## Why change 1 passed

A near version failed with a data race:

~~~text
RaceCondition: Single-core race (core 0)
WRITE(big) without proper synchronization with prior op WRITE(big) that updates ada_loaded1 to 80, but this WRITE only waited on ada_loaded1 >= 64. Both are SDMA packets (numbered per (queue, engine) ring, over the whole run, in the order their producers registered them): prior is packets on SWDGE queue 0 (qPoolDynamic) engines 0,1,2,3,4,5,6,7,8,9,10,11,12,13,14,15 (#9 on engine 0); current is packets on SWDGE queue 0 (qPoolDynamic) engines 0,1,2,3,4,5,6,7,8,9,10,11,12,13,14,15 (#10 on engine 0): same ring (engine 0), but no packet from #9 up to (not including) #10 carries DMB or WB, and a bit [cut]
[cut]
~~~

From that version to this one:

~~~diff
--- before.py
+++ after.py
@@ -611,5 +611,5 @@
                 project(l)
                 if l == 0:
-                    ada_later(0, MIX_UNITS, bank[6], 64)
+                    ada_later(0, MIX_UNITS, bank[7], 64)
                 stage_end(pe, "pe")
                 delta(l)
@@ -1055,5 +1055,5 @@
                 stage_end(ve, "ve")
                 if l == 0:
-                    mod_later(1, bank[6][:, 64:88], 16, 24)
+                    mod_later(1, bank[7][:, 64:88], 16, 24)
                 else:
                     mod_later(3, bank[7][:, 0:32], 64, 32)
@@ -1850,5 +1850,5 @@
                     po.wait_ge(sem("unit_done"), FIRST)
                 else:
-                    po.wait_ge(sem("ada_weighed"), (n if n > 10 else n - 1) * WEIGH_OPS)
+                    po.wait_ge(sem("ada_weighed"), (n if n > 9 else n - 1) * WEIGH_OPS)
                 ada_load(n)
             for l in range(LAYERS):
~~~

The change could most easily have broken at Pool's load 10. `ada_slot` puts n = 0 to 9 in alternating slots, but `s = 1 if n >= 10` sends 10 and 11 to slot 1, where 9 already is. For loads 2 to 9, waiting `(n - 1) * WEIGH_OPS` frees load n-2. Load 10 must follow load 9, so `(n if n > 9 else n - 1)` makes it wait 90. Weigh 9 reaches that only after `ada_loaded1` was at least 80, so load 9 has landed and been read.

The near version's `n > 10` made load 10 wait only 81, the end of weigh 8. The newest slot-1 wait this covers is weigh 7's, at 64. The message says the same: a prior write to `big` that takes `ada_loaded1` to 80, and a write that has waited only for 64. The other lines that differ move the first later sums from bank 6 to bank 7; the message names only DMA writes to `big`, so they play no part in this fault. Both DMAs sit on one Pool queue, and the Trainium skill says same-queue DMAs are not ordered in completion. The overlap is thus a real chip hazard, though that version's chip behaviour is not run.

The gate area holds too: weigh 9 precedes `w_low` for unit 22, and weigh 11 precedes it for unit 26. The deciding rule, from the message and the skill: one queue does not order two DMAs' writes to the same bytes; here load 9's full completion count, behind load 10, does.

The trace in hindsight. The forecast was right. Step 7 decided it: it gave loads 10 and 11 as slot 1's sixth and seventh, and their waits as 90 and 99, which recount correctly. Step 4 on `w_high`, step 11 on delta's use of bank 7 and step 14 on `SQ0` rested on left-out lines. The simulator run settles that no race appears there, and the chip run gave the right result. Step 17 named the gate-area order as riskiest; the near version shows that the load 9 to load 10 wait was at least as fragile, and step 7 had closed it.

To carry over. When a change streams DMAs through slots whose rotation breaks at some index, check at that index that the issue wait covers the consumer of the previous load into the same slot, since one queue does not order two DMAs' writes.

**Assignment**
Going back over the entries above, copy word for word every line from the one that has "From that version" on through the one that has "-1850,5 +1850,5 @@".

**Response**
From that version to this one:

~~~diff
--- before.py
+++ after.py
@@ -611,5 +611,5 @@
                 project(l)
                 if l == 0:
-                    ada_later(0, MIX_UNITS, bank[6], 64)
+                    ada_later(0, MIX_UNITS, bank[7], 64)
                 stage_end(pe, "pe")
                 delta(l)
@@ -1055,5 +1055,5 @@
                 stage_end(ve, "ve")
                 if l == 0:
-                    mod_later(1, bank[6][:, 64:88], 16, 24)
+                    mod_later(1, bank[7][:, 64:88], 16, 24)
                 else:
                     mod_later(3, bank[7][:, 0:32], 64, 32)
@@ -1850,5 +1850,5 @@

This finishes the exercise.